TASK INSTRUCTIONS » Within the entries below, find the portion that opens with the line containing "10. Do gn or" and closes with the line containing "Core 0: DVE". Retype that portion exactly and only.
===== EXCERPTED DATA =====
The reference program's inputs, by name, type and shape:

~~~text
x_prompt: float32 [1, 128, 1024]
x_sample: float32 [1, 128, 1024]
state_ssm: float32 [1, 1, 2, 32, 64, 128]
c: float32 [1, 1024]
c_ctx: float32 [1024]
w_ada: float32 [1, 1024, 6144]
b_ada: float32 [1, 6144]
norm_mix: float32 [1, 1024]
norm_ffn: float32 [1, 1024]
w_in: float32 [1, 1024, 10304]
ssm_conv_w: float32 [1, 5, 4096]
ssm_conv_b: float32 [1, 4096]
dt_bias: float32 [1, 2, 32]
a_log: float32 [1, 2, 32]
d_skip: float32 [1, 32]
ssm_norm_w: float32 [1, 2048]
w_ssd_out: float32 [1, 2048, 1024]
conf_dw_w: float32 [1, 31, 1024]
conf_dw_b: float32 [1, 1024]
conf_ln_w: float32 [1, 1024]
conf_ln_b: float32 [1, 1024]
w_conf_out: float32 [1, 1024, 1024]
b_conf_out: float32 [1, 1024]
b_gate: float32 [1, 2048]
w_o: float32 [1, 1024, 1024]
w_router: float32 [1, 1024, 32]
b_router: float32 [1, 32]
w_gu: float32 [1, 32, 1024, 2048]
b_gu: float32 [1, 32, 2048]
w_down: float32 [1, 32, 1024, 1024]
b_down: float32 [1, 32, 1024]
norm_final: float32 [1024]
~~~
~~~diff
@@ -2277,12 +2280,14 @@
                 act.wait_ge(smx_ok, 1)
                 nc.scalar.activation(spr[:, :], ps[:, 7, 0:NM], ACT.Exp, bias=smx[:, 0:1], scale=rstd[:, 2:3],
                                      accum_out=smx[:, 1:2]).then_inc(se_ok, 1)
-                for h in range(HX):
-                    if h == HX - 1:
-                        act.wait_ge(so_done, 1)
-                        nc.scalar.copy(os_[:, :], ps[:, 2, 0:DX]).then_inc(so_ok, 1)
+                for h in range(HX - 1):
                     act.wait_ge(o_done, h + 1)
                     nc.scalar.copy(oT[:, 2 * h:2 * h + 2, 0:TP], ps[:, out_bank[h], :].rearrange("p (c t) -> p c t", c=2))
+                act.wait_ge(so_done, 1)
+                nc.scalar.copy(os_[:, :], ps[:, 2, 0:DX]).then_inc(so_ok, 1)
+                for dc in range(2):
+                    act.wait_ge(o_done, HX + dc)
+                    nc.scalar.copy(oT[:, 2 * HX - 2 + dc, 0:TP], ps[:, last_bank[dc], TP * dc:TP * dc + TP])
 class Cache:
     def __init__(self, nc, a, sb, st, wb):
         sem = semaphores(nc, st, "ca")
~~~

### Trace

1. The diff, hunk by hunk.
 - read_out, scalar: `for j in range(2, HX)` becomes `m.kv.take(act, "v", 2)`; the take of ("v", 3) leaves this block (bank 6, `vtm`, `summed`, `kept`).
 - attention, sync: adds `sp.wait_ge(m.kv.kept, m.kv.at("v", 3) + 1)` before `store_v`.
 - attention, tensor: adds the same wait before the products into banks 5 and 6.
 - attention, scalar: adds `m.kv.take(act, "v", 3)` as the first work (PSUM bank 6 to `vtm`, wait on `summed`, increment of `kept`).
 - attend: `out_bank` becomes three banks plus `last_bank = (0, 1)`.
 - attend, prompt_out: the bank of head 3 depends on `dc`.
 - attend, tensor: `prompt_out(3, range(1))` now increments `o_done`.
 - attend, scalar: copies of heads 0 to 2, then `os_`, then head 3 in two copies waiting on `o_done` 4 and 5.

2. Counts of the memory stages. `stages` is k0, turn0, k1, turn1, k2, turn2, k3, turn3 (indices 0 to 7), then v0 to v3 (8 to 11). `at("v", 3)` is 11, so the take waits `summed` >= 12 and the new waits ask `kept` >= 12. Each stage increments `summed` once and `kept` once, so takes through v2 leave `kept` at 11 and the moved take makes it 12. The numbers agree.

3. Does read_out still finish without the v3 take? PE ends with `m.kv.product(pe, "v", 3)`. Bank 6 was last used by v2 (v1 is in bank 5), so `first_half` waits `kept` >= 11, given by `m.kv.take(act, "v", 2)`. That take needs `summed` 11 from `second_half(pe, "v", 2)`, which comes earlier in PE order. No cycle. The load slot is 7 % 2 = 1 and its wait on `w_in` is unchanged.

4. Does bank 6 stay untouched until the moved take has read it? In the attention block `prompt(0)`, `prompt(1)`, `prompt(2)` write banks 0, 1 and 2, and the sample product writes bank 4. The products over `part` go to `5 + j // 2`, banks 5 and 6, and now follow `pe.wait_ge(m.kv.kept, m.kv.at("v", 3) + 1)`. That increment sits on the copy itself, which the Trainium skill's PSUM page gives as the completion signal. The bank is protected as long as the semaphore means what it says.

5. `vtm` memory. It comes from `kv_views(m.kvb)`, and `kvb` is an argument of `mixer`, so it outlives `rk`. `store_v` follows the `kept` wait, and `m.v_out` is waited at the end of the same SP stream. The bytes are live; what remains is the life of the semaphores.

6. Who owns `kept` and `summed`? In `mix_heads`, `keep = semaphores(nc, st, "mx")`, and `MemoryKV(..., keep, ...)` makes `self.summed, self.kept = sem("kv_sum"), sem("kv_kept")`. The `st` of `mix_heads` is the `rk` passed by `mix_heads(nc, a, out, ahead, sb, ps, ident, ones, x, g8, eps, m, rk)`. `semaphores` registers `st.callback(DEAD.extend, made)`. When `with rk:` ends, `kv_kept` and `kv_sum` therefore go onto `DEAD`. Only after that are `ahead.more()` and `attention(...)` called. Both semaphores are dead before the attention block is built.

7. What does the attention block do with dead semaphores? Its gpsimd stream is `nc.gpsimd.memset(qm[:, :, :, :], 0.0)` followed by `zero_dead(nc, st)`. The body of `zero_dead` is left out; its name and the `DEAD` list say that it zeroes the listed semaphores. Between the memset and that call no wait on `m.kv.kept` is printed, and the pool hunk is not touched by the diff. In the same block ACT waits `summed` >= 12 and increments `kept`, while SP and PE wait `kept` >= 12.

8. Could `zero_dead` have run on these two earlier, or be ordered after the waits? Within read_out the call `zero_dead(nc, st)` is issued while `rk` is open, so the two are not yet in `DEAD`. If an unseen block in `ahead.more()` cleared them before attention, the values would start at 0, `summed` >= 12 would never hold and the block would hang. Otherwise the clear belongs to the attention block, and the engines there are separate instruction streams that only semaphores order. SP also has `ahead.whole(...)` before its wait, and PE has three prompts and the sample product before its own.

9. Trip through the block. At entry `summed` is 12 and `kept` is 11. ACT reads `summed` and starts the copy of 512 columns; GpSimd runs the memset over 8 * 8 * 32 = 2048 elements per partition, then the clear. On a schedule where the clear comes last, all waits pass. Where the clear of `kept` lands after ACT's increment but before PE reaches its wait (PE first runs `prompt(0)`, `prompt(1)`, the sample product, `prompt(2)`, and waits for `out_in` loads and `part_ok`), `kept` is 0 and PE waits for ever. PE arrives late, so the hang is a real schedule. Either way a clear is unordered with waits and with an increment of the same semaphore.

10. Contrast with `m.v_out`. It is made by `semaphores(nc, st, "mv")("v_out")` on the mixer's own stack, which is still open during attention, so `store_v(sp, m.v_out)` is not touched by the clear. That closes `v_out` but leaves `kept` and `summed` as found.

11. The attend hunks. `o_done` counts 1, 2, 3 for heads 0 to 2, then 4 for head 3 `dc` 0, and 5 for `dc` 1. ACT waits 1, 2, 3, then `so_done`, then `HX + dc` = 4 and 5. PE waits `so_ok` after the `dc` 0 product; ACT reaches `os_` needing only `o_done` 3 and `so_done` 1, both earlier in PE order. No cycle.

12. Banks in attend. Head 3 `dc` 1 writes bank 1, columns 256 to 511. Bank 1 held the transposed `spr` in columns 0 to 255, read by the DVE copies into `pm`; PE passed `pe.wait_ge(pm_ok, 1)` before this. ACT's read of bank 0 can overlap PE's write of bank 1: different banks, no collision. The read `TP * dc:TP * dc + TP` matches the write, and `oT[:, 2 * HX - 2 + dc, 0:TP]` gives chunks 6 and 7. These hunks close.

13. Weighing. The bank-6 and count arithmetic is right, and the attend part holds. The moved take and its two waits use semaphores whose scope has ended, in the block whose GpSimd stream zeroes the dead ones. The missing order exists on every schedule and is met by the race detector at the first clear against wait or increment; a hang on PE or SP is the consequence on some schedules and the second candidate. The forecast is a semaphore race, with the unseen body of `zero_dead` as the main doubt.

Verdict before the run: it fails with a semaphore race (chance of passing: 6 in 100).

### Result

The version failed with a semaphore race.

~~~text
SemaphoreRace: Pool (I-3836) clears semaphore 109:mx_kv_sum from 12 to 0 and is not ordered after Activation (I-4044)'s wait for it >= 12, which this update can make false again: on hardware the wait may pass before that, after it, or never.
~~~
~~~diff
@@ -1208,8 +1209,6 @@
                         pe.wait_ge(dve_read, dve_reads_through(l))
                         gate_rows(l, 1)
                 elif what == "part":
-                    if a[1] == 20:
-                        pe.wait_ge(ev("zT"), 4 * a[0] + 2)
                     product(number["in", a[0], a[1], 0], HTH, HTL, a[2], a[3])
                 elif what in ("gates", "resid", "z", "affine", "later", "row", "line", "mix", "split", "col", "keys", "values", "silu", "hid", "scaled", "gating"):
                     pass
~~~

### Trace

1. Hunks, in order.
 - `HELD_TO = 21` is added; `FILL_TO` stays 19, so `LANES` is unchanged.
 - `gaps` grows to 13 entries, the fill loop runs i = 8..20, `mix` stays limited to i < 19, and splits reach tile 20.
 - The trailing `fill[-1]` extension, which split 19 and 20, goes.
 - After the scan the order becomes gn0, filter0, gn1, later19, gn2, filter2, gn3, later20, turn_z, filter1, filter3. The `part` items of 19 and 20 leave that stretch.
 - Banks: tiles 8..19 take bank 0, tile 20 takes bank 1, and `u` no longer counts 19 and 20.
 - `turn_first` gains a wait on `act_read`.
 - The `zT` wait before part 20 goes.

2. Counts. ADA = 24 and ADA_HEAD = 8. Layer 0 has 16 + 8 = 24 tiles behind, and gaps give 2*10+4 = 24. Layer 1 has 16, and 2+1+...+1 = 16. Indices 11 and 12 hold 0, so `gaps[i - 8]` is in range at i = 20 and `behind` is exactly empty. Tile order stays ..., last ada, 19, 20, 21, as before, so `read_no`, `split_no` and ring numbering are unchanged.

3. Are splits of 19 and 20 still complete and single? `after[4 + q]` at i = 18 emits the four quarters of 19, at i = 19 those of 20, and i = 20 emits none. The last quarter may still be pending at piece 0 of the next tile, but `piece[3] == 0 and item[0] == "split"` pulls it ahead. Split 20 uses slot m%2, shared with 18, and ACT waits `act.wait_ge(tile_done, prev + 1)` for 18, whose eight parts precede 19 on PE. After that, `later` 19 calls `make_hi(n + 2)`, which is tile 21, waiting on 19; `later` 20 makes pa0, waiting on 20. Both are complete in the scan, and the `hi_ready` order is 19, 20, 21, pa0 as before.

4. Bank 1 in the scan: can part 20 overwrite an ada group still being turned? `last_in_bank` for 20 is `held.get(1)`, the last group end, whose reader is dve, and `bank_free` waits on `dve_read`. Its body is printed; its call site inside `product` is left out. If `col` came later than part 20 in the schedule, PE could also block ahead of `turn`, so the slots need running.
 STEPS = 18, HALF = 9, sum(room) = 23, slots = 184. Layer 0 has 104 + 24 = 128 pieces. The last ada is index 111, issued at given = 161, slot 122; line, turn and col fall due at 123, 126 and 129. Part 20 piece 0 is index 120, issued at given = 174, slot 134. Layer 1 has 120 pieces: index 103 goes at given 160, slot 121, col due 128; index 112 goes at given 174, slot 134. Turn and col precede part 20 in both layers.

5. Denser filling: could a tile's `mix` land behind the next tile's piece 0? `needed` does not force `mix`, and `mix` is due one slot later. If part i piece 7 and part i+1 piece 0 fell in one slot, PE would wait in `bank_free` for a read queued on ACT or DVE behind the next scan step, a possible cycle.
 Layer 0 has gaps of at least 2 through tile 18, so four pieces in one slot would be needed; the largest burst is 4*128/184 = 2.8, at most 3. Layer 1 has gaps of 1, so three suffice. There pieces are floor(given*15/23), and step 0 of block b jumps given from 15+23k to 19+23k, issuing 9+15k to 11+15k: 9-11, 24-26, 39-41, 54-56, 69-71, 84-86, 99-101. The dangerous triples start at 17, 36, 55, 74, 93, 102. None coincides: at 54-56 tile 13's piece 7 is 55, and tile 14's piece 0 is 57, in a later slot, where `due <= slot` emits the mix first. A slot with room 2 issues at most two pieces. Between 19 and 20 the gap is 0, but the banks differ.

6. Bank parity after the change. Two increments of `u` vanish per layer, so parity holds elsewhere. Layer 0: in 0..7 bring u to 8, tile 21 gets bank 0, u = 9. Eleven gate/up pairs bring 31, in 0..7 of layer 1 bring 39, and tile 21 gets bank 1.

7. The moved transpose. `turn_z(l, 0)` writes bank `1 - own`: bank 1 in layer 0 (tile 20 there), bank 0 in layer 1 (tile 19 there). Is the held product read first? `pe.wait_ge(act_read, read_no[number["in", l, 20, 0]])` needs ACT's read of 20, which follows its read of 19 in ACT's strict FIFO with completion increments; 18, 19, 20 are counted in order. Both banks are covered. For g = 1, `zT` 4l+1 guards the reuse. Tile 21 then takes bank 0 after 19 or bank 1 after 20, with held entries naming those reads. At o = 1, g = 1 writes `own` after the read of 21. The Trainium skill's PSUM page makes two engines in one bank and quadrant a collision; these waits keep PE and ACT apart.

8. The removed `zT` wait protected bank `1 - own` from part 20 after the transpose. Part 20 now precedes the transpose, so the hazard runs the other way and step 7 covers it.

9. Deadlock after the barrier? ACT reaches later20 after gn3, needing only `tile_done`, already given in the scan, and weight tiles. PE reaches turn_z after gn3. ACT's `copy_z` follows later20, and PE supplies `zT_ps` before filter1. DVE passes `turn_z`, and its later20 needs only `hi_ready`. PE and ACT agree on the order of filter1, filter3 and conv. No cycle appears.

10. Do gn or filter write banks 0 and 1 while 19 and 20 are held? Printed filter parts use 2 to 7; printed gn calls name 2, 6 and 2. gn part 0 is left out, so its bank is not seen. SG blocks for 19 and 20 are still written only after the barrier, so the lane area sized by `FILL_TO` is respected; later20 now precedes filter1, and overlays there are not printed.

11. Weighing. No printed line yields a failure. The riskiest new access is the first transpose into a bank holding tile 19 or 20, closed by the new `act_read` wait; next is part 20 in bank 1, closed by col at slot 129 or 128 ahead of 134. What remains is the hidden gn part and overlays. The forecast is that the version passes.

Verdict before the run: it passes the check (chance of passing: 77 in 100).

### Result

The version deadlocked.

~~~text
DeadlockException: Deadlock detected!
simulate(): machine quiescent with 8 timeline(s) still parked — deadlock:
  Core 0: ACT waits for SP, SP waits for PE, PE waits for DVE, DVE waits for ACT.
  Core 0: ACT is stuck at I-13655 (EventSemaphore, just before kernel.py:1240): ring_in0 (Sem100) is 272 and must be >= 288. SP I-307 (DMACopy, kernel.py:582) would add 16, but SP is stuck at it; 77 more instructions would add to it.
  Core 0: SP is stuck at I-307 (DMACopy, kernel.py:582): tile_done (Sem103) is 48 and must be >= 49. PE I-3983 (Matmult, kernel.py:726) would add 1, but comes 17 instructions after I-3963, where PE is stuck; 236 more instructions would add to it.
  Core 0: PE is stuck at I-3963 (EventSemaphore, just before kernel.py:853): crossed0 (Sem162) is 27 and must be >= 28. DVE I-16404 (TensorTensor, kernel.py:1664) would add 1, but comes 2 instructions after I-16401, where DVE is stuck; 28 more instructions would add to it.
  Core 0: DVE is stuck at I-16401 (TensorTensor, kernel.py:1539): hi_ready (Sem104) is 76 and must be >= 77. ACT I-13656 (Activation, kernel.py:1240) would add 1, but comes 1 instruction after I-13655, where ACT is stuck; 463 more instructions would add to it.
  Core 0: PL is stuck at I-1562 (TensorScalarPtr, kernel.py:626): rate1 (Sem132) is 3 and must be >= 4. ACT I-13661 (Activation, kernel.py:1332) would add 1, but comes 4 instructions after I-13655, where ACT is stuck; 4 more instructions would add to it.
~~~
=====
EXERCISE OUTPUT »
10. Do gn or filter write banks 0 and 1 while 19 and 20 are held? Printed filter parts use 2 to 7; printed gn calls name 2, 6 and 2. gn part 0 is left out, so its bank is not seen. SG blocks for 19 and 20 are still written only after the barrier, so the lane area sized by `FILL_TO` is respected; later20 now precedes filter1, and overlays there are not printed.

11. Weighing. No printed line yields a failure. The riskiest new access is the first transpose into a bank holding tile 19 or 20, closed by the new `act_read` wait; next is part 20 in bank 1, closed by col at slot 129 or 128 ahead of 134. What remains is the hidden gn part and overlays. The forecast is that the version passes.

Verdict before the run: it passes the check (chance of passing: 77 in 100).

### Result

The version deadlocked.

~~~text
DeadlockException: Deadlock detected!
simulate(): machine quiescent with 8 timeline(s) still parked — deadlock:
  Core 0: ACT waits for SP, SP waits for PE, PE waits for DVE, DVE waits for ACT.
  Core 0: ACT is stuck at I-13655 (EventSemaphore, just before kernel.py:1240): ring_in0 (Sem100) is 272 and must be >= 288. SP I-307 (DMACopy, kernel.py:582) would add 16, but SP is stuck at it; 77 more instructions would add to it.
  Core 0: SP is stuck at I-307 (DMACopy, kernel.py:582): tile_done (Sem103) is 48 and must be >= 49. PE I-3983 (Matmult, kernel.py:726) would add 1, but comes 17 instructions after I-3963, where PE is stuck; 236 more instructions would add to it.
  Core 0: PE is stuck at I-3963 (EventSemaphore, just before kernel.py:853): crossed0 (Sem162) is 27 and must be >= 28. DVE I-16404 (TensorTensor, kernel.py:1664) would add 1, but comes 2 instructions after I-16401, where DVE is stuck; 28 more instructions would add to it.
  Core 0: DVE is stuck at I-16401 (TensorTensor, kernel.py:1539): hi_ready (Sem104) is 76 and must be >= 77. ACT I-13656 (Activation, kernel.py:1240) would add 1, but comes 1 instruction after I-13655, where ACT is stuck; 463 more instructions would add to it.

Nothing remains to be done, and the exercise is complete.